*Description of the task*.
Reproduce, exactly, the lines of the material below from the line containing "- PE queries: queries" through the line containing "2. The unit", with both end lines included and nothing else.

*Supplied records*.
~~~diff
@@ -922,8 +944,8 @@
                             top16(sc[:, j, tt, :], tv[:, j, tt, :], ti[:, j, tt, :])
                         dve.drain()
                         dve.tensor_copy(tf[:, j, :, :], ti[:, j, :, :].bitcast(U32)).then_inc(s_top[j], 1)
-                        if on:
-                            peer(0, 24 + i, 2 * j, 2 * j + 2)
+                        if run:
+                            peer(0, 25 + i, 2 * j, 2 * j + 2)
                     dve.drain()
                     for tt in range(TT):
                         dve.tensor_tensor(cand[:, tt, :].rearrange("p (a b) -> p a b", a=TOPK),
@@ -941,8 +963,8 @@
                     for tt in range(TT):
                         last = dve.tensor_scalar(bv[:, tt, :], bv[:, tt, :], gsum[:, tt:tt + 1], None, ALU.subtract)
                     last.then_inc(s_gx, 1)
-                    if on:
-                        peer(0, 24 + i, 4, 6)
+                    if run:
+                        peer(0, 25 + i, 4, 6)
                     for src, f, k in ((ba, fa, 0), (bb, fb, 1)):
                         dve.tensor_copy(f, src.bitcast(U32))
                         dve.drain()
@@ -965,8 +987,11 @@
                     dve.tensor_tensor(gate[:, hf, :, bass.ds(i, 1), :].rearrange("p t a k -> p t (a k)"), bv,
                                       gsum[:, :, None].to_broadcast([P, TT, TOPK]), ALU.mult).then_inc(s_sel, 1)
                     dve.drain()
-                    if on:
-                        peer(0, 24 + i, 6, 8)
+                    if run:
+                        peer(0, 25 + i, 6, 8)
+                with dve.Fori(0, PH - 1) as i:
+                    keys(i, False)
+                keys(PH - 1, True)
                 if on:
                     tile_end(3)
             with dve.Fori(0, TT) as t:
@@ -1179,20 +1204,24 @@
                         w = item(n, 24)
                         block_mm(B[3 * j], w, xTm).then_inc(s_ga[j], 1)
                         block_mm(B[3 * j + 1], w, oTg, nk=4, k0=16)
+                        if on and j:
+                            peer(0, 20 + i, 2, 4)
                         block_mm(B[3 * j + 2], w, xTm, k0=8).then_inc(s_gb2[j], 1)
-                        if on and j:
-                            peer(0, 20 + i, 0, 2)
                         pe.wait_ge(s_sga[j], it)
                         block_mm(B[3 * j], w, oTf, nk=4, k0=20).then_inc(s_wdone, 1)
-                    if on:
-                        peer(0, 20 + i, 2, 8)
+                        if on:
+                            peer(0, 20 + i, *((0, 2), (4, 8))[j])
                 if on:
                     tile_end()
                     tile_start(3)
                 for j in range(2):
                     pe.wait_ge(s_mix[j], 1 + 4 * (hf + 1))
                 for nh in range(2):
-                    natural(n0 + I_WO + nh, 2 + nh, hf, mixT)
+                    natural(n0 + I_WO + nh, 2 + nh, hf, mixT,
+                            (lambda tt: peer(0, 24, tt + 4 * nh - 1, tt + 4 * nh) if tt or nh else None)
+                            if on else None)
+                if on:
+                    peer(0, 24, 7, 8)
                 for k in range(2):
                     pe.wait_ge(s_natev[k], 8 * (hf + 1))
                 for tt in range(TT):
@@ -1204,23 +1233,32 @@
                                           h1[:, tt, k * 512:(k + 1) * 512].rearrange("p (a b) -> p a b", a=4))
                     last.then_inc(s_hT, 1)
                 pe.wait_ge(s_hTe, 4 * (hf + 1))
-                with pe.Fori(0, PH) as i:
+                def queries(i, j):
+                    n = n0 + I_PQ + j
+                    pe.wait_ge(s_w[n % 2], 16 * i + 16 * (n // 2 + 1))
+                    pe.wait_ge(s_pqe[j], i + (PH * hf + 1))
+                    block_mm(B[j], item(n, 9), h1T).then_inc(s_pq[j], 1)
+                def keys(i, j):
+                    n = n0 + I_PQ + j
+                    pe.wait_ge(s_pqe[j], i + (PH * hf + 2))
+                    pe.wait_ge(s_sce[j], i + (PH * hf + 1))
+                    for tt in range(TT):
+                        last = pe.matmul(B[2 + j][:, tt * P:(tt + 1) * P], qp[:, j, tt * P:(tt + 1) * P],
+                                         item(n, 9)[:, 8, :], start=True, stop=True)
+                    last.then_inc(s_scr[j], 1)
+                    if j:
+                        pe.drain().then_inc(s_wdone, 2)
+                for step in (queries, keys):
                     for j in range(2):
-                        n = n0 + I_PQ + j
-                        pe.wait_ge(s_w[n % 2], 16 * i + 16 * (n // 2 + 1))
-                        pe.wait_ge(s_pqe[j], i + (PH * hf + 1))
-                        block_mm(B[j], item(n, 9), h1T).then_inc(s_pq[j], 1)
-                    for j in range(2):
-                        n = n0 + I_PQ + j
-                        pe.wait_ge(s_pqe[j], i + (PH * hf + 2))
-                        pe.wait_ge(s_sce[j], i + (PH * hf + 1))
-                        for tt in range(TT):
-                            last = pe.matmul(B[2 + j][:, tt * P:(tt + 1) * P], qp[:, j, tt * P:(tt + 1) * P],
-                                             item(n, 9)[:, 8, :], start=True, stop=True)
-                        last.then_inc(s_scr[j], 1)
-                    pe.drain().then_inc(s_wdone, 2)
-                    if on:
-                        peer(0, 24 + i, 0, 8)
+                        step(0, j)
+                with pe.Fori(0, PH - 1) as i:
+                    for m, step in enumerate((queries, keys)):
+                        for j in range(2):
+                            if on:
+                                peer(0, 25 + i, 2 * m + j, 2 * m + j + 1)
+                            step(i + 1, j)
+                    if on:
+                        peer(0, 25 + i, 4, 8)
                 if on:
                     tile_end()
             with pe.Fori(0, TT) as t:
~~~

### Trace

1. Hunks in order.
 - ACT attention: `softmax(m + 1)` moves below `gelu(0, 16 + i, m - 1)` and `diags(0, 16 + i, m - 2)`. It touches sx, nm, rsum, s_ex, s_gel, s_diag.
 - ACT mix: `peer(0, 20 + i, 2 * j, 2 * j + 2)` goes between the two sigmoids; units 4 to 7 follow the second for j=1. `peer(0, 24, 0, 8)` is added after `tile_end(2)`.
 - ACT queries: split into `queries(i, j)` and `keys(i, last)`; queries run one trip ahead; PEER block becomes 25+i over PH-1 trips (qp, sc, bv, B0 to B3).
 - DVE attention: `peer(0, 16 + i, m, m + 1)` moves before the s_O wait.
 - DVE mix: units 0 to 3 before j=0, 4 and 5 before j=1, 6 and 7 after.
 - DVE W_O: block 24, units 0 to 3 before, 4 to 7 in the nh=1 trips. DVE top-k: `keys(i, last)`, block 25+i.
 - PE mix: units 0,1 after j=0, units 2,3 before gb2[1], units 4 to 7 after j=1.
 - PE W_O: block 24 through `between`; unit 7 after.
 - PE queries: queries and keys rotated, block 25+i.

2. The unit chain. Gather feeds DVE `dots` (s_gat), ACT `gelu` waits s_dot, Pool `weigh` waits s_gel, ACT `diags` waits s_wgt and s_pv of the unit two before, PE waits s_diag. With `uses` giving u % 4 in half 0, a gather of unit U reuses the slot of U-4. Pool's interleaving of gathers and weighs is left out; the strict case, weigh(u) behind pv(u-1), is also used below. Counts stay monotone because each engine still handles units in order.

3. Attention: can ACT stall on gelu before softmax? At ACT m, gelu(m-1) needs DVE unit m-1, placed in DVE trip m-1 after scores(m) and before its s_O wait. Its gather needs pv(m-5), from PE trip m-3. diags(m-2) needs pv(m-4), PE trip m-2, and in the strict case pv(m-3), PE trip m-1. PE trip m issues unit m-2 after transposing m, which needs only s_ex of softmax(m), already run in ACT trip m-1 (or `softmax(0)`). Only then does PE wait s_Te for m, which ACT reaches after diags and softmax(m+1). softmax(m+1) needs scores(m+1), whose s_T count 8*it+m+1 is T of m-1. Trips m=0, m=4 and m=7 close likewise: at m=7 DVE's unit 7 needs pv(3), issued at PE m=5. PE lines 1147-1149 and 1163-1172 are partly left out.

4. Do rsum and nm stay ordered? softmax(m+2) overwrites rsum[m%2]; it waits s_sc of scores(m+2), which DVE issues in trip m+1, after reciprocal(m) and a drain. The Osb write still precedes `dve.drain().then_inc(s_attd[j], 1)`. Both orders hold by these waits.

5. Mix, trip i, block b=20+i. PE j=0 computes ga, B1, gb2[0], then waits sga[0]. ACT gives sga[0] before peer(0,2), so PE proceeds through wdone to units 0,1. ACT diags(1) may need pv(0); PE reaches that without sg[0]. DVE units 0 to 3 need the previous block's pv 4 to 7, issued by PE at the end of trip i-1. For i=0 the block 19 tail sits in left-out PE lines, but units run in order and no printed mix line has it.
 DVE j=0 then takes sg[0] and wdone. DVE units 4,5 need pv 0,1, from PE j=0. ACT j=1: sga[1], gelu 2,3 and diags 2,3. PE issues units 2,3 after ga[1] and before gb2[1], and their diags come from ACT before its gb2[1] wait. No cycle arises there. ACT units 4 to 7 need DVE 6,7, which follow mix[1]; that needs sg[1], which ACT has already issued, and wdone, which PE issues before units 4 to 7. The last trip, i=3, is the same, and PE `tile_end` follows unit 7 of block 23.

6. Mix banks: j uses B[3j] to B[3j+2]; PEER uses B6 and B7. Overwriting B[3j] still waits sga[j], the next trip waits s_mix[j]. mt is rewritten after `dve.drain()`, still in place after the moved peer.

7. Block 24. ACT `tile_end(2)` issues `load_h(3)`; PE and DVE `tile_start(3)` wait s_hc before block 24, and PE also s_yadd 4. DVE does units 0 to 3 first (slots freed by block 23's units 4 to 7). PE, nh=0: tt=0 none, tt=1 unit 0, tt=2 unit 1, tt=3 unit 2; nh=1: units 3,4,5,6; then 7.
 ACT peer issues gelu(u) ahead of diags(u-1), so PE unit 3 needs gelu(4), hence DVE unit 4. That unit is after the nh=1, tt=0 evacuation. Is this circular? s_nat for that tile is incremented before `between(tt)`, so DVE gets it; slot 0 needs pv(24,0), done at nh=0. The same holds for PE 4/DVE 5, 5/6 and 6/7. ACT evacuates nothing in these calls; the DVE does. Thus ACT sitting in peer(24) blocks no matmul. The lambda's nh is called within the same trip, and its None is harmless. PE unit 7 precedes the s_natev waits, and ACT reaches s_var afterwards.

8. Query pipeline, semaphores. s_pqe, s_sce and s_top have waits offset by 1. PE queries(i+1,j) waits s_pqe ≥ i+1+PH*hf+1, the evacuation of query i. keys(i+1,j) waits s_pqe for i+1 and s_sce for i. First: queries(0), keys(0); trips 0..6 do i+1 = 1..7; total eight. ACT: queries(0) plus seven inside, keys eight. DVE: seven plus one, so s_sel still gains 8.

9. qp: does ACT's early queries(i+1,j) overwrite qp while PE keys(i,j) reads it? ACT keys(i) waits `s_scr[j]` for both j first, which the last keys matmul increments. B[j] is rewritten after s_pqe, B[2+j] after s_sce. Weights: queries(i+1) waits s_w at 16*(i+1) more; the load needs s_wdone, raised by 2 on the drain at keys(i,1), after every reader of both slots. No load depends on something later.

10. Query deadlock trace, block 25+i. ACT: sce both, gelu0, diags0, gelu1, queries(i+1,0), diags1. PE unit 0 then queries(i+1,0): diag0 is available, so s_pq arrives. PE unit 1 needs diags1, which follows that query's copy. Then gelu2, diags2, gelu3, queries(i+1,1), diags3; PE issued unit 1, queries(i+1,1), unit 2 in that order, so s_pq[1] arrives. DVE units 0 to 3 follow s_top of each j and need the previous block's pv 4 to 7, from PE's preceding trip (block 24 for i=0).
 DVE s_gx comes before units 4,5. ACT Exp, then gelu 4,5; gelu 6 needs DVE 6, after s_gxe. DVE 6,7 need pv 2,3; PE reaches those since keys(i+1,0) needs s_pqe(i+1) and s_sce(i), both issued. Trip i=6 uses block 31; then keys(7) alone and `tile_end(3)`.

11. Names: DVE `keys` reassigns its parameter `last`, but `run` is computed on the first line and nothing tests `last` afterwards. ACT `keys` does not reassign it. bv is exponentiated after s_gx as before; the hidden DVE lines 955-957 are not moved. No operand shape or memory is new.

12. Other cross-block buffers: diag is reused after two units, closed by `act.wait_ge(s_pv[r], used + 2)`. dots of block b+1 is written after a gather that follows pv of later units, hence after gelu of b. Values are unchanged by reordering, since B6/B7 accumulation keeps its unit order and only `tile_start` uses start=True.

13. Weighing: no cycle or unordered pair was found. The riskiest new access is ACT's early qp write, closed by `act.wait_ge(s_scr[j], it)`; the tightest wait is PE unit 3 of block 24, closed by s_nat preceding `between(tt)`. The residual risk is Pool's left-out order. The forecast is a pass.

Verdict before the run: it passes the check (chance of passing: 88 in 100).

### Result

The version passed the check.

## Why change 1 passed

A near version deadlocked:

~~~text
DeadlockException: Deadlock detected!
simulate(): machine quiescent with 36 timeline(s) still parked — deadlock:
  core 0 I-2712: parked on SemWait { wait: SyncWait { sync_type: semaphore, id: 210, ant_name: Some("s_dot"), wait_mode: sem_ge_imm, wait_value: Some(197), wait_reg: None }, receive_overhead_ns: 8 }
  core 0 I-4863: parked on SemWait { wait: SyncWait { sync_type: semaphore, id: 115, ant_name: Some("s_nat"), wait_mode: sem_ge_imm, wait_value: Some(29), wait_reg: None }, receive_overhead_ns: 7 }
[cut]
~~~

*Solution to this problem*.
 - PE queries: queries and keys rotated, block 25+i.

2. The unit chain. Gather feeds DVE `dots` (s_gat), ACT `gelu` waits s_dot, Pool `weigh` waits s_gel, ACT `diags` waits s_wgt and s_pv of the unit two before, PE waits s_diag. With `uses` giving u % 4 in half 0, a gather of unit U reuses the slot of U-4. Pool's interleaving of gathers and weighs is left out; the strict case, weigh(u) behind pv(u-1), is also used below. Counts stay monotone because each engine still handles units in order.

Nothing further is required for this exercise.